Exactly as written, copy the lines that run from the start of the data below to the line containing "(t i a) -> p t", both ends included.

▸ **Provided information**
##############################

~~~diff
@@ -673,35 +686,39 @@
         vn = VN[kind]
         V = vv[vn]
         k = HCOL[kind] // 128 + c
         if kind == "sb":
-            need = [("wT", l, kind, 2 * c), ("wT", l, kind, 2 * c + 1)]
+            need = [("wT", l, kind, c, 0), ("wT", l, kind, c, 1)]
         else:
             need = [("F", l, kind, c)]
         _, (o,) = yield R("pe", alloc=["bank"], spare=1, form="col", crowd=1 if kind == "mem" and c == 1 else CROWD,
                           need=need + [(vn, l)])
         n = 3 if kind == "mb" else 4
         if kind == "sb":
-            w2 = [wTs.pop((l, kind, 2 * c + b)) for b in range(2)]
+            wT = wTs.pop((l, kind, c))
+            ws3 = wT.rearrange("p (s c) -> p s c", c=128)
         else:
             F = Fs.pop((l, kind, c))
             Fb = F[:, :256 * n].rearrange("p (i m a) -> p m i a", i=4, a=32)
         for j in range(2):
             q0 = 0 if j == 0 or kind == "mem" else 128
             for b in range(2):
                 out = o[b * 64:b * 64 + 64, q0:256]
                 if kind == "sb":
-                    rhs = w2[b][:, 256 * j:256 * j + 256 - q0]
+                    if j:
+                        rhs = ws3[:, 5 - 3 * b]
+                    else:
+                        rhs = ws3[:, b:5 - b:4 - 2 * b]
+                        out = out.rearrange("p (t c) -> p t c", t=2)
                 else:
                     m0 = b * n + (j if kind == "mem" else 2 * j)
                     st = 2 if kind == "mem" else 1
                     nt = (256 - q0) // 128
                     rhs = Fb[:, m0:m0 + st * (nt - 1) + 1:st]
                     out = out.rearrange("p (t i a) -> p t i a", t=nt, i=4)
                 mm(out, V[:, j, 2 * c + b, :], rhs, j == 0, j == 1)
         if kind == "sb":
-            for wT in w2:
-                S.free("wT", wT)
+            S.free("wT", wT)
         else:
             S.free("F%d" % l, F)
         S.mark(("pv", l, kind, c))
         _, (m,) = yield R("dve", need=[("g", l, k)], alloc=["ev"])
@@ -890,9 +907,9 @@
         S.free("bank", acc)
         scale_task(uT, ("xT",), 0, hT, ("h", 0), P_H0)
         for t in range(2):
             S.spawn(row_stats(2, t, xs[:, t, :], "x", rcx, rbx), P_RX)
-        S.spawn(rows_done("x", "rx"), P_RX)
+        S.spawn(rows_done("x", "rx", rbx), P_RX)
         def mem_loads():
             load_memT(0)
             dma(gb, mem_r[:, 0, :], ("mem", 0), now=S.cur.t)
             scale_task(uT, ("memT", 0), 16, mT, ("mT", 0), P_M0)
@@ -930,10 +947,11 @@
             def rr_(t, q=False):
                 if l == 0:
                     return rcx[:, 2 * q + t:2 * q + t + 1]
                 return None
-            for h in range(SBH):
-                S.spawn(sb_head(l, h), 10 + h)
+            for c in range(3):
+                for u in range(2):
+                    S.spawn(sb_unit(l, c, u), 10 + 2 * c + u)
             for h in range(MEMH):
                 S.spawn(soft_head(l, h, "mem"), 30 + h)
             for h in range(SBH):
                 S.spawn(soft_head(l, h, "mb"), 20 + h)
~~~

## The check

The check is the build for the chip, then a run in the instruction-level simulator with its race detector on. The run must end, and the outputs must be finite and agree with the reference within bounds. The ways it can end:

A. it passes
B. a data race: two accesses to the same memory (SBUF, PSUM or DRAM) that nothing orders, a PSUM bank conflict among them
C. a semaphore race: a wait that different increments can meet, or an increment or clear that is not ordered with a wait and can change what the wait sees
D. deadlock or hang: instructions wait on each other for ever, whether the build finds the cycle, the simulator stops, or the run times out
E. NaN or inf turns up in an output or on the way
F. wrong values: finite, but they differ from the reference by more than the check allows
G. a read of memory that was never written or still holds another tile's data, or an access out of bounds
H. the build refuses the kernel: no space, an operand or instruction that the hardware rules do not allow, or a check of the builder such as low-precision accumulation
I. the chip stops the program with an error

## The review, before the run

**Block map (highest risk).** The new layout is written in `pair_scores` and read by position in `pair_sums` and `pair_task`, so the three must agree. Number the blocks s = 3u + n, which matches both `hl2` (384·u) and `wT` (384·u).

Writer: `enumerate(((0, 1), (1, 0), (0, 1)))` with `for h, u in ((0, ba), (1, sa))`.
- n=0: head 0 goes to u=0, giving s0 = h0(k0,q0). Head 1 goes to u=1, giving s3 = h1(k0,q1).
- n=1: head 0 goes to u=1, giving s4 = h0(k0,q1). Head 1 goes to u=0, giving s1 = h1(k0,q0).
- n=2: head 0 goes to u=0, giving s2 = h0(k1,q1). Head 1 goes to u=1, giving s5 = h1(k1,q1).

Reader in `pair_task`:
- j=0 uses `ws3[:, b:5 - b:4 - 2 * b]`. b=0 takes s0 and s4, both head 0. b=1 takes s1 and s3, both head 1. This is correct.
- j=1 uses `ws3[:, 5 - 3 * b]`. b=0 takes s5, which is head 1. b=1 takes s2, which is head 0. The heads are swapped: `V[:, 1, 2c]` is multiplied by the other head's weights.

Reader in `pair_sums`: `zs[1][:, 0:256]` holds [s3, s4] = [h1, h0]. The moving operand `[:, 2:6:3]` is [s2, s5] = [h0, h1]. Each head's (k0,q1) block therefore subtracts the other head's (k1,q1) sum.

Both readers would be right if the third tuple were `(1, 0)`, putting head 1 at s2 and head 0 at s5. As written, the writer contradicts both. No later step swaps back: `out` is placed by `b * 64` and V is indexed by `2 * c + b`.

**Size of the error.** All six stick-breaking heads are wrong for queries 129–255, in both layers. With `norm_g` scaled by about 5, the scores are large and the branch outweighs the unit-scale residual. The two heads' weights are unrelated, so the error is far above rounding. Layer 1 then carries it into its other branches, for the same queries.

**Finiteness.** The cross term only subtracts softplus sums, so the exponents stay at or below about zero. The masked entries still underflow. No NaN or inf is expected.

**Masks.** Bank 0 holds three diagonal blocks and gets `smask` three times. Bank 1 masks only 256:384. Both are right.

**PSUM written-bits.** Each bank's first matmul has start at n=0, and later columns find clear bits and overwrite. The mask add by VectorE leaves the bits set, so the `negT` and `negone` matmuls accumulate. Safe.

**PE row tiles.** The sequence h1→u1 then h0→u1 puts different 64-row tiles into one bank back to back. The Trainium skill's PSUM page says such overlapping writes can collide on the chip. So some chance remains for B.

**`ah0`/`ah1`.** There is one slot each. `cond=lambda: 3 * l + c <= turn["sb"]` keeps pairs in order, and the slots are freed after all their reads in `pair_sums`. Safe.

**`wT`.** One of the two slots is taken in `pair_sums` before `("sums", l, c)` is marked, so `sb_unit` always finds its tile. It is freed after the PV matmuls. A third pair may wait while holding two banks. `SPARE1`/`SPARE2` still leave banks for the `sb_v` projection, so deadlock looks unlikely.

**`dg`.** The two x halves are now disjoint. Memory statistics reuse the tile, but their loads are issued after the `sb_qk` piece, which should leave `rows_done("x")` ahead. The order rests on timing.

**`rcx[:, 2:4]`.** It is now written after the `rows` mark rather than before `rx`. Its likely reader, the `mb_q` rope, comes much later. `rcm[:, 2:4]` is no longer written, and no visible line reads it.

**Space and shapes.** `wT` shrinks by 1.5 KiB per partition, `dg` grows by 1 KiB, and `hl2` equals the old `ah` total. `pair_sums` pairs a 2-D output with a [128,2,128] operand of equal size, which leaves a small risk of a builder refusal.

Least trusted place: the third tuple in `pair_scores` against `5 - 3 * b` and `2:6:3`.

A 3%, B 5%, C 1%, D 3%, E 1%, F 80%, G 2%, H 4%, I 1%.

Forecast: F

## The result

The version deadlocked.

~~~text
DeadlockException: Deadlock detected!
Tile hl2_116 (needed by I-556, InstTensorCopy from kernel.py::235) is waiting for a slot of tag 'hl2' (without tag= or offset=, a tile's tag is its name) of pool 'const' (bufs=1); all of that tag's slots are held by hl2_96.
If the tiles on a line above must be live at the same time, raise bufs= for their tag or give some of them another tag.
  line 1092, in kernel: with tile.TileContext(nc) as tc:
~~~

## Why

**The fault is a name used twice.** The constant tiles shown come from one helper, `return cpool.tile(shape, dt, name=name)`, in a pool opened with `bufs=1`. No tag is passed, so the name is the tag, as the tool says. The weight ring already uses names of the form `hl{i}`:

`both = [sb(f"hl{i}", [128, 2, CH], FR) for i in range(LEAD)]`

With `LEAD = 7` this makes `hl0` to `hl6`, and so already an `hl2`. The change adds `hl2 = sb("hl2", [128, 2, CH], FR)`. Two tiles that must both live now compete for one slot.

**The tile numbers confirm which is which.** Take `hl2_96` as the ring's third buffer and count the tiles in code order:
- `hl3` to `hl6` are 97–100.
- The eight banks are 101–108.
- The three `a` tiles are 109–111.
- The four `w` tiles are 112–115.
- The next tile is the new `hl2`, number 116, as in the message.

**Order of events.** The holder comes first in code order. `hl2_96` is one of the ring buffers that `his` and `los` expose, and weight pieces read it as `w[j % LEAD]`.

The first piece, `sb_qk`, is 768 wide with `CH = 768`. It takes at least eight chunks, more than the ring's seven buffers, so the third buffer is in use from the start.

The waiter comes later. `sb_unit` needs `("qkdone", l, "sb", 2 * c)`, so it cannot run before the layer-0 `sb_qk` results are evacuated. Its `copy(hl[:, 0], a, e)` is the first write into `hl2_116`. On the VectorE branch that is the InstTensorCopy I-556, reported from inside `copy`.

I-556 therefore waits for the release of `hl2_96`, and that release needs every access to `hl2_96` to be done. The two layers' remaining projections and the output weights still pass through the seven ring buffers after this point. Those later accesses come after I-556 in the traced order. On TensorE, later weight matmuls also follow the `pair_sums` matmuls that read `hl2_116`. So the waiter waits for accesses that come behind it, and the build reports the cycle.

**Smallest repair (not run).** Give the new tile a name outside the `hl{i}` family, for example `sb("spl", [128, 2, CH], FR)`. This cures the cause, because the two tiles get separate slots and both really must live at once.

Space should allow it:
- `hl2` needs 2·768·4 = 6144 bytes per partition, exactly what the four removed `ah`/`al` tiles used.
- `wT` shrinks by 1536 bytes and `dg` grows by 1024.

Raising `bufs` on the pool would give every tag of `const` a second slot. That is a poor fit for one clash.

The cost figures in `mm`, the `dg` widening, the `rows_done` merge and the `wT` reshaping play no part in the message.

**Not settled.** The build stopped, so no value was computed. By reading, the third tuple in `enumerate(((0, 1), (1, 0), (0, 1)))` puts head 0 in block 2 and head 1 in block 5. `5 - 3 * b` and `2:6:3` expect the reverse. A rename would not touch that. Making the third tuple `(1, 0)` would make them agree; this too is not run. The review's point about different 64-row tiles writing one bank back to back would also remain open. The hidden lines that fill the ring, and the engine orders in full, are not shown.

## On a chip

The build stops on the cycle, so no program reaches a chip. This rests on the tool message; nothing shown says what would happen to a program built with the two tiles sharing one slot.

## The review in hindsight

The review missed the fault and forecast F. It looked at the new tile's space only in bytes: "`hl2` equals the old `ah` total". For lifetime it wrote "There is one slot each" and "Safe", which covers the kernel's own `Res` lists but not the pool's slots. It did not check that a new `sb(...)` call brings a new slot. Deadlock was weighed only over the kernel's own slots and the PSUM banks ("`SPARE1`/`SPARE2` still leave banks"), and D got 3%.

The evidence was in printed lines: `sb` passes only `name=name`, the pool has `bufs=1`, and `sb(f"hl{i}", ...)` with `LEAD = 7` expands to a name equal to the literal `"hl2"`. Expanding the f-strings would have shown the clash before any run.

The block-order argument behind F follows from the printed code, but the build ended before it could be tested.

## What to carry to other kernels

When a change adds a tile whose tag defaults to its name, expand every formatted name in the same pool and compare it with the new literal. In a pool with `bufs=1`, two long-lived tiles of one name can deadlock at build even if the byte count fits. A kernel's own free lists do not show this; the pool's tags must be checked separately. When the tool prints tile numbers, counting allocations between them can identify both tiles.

##############################

▸ **Response to the task**
~~~diff
@@ -673,35 +686,39 @@
         vn = VN[kind]
         V = vv[vn]
         k = HCOL[kind] // 128 + c
         if kind == "sb":
-            need = [("wT", l, kind, 2 * c), ("wT", l, kind, 2 * c + 1)]
+            need = [("wT", l, kind, c, 0), ("wT", l, kind, c, 1)]
         else:
             need = [("F", l, kind, c)]
         _, (o,) = yield R("pe", alloc=["bank"], spare=1, form="col", crowd=1 if kind == "mem" and c == 1 else CROWD,
                           need=need + [(vn, l)])
         n = 3 if kind == "mb" else 4
         if kind == "sb":
-            w2 = [wTs.pop((l, kind, 2 * c + b)) for b in range(2)]
+            wT = wTs.pop((l, kind, c))
+            ws3 = wT.rearrange("p (s c) -> p s c", c=128)
         else:
             F = Fs.pop((l, kind, c))
             Fb = F[:, :256 * n].rearrange("p (i m a) -> p m i a", i=4, a=32)
         for j in range(2):
             q0 = 0 if j == 0 or kind == "mem" else 128
             for b in range(2):
                 out = o[b * 64:b * 64 + 64, q0:256]
                 if kind == "sb":
-                    rhs = w2[b][:, 256 * j:256 * j + 256 - q0]
+                    if j:
+                        rhs = ws3[:, 5 - 3 * b]
+                    else:
+                        rhs = ws3[:, b:5 - b:4 - 2 * b]
+                        out = out.rearrange("p (t c) -> p t c", t=2)
                 else:
                     m0 = b * n + (j if kind == "mem" else 2 * j)
                     st = 2 if kind == "mem" else 1
                     nt = (256 - q0) // 128
                     rhs = Fb[:, m0:m0 + st * (nt - 1) + 1:st]
                     out = out.rearrange("p (t i a) -> p t i a", t=nt, i=4)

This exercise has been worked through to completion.